--- Extracted data Enclosed Below ---

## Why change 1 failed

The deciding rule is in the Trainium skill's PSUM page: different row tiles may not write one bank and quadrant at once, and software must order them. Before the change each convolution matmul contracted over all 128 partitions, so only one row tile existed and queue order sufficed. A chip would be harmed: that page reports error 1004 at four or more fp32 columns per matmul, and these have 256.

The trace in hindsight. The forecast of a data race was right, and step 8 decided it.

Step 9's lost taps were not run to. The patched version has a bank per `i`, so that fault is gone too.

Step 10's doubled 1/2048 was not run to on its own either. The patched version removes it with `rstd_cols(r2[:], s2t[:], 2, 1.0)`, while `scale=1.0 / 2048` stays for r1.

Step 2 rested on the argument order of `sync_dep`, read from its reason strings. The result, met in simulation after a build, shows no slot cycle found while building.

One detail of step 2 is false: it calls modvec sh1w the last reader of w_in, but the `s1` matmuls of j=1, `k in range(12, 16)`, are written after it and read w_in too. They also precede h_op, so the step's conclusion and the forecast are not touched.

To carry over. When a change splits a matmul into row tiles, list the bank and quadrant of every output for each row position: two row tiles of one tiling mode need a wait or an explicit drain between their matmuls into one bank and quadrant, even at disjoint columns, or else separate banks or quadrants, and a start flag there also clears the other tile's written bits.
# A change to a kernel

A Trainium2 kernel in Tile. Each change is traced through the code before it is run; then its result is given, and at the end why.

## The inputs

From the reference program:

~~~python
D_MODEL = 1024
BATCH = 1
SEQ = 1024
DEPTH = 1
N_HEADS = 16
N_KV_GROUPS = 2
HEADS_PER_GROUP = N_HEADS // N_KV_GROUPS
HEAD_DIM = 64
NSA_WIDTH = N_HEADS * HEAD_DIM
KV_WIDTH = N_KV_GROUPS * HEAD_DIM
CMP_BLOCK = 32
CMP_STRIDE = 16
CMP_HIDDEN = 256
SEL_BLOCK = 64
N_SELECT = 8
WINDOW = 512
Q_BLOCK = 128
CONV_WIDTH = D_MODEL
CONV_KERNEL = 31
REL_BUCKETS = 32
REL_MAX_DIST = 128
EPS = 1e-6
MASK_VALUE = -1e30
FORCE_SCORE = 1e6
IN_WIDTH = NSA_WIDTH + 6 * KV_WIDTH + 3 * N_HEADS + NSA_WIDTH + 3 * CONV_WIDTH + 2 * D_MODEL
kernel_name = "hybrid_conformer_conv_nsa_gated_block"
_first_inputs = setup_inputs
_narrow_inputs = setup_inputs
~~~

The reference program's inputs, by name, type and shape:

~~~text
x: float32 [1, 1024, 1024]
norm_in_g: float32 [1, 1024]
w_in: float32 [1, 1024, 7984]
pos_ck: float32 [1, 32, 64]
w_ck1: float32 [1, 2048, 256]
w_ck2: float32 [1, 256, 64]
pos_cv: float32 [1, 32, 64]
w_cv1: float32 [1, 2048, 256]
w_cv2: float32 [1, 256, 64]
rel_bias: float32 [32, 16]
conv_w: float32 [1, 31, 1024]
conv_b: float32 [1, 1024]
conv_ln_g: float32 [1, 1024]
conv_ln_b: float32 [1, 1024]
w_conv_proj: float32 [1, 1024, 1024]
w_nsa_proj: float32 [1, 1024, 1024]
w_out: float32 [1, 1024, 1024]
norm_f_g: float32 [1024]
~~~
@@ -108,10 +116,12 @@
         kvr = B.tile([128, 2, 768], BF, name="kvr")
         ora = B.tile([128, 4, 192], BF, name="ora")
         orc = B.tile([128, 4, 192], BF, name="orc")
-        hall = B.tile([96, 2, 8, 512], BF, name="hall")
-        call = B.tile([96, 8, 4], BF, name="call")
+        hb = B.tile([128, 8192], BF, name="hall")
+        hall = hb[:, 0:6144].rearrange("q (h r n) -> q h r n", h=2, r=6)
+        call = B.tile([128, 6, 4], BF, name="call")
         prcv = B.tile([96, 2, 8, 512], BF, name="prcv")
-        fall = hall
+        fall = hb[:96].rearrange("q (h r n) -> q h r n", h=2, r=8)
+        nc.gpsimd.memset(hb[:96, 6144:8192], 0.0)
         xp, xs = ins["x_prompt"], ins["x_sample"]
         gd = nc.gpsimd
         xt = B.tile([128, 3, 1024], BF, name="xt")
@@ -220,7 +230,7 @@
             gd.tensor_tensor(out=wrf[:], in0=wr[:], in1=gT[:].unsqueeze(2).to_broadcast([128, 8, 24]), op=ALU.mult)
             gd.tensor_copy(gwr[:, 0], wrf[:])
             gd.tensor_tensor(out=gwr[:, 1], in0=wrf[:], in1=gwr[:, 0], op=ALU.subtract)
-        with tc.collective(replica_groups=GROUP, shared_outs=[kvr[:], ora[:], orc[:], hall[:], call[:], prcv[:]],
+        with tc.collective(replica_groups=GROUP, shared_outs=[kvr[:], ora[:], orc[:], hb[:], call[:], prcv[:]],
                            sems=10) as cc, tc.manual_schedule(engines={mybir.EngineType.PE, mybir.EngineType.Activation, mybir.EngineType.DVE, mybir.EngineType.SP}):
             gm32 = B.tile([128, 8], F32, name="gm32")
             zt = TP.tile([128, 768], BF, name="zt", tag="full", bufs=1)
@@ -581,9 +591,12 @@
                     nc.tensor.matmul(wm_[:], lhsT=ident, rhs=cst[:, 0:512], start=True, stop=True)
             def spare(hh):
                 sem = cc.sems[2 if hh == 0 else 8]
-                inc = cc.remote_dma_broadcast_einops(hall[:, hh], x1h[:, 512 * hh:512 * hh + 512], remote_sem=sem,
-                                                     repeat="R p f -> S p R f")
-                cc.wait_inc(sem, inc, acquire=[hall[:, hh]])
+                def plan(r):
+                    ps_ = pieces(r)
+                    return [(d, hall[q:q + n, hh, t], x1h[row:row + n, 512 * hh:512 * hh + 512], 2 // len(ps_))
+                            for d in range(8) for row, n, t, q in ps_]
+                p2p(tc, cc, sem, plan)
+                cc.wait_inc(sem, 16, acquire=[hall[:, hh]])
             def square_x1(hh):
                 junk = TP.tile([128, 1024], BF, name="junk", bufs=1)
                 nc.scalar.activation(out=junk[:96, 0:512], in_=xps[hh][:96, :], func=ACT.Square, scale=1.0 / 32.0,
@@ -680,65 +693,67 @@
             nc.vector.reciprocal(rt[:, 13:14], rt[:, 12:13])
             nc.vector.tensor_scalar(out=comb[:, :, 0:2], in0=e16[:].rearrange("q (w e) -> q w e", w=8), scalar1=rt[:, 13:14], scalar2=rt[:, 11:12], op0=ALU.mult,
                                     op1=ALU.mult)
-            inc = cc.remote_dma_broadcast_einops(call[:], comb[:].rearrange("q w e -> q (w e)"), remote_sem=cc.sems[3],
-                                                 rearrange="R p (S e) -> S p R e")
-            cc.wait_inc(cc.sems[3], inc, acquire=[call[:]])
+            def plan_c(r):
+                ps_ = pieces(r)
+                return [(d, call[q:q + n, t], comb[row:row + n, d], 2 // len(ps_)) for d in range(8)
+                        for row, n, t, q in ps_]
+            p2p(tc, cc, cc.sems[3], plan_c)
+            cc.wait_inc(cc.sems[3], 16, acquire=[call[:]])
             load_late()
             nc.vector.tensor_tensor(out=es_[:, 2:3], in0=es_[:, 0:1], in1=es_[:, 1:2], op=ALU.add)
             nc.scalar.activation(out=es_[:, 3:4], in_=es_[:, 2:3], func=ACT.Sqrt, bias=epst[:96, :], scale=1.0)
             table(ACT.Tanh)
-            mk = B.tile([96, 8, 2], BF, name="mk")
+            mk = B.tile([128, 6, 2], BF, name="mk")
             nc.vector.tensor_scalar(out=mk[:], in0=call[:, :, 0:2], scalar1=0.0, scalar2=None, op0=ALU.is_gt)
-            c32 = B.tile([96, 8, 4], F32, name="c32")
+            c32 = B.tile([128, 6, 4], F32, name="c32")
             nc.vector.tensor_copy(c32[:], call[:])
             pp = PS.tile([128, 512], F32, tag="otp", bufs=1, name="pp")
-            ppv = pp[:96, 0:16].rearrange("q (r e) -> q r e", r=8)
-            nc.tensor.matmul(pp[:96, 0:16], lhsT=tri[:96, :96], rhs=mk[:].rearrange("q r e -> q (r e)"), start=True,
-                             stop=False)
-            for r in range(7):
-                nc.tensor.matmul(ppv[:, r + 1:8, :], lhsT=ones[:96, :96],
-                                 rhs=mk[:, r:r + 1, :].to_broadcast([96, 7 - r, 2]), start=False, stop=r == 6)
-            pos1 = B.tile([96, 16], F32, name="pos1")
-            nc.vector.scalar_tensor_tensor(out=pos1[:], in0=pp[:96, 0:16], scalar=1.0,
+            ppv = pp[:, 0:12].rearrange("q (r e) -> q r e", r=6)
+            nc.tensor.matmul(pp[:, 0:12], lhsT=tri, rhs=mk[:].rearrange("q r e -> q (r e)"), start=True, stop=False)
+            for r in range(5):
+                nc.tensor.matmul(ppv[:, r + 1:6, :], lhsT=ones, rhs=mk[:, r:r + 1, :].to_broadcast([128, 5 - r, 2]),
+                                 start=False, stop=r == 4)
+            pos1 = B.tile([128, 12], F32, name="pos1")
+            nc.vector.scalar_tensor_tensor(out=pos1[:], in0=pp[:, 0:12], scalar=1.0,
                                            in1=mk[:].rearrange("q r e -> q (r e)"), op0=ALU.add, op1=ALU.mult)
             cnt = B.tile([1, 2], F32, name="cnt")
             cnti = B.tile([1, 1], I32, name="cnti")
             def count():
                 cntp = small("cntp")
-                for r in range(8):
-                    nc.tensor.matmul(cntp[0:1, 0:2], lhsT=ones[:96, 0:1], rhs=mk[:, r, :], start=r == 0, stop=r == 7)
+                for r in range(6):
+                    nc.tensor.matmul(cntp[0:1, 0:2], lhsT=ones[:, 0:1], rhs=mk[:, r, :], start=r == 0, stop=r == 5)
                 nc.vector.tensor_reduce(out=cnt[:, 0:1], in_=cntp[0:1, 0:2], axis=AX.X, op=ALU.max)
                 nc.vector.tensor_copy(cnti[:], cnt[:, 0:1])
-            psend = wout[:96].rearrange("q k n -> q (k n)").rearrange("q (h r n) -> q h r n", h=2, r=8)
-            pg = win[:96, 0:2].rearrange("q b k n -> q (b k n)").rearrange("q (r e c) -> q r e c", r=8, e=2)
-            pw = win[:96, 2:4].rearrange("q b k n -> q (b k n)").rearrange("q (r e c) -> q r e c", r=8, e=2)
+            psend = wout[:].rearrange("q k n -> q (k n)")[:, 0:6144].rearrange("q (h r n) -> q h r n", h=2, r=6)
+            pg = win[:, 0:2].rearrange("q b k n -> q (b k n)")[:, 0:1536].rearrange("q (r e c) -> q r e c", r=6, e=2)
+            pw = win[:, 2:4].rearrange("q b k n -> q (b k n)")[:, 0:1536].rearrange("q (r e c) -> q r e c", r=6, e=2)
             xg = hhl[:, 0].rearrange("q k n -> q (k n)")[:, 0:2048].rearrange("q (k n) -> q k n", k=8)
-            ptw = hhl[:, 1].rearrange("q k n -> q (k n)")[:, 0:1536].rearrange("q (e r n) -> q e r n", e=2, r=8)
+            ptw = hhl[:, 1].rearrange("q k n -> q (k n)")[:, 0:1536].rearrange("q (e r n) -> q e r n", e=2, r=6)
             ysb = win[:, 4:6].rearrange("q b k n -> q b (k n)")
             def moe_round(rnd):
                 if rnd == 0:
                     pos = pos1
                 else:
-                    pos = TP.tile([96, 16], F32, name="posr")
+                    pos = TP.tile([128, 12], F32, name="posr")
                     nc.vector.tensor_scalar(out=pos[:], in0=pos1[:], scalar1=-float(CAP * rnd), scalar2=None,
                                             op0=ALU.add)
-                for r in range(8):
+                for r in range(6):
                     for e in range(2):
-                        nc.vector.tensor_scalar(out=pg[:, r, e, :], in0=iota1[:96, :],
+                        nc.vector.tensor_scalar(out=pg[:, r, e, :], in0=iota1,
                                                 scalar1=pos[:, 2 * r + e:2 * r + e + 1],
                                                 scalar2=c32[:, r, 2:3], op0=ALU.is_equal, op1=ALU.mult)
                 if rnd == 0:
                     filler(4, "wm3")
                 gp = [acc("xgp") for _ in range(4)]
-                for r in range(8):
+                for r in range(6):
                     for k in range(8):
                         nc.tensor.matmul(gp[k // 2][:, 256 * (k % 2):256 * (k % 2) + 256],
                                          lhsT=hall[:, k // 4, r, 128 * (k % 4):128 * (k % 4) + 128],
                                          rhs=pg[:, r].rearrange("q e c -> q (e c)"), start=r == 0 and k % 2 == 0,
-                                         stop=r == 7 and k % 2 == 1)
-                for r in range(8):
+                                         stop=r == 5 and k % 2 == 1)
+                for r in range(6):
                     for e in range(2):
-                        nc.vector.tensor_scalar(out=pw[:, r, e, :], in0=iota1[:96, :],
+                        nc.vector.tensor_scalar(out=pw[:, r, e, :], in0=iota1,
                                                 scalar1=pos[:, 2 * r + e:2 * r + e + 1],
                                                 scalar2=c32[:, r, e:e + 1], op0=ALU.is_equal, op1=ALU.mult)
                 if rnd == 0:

--- End of Enclosed Extracted data ---

▸ **Problem to work on**
For this exercise, please output exactly the lines above starting at the line with "N_KV_GROUPS = 2" and ending at the line with "IN_WIDTH = NSA_WIDTH", ends included.

▸ **Answer section**
N_KV_GROUPS = 2
HEADS_PER_GROUP = N_HEADS // N_KV_GROUPS
HEAD_DIM = 64
NSA_WIDTH = N_HEADS * HEAD_DIM
KV_WIDTH = N_KV_GROUPS * HEAD_DIM
CMP_BLOCK = 32
CMP_STRIDE = 16
CMP_HIDDEN = 256
SEL_BLOCK = 64
N_SELECT = 8
WINDOW = 512
Q_BLOCK = 128
CONV_WIDTH = D_MODEL
CONV_KERNEL = 31
REL_BUCKETS = 32
REL_MAX_DIST = 128
EPS = 1e-6
MASK_VALUE = -1e30
FORCE_SCORE = 1e6
IN_WIDTH = NSA_WIDTH + 6 * KV_WIDTH + 3 * N_HEADS + NSA_WIDTH + 3 * CONV_WIDTH + 2 * D_MODEL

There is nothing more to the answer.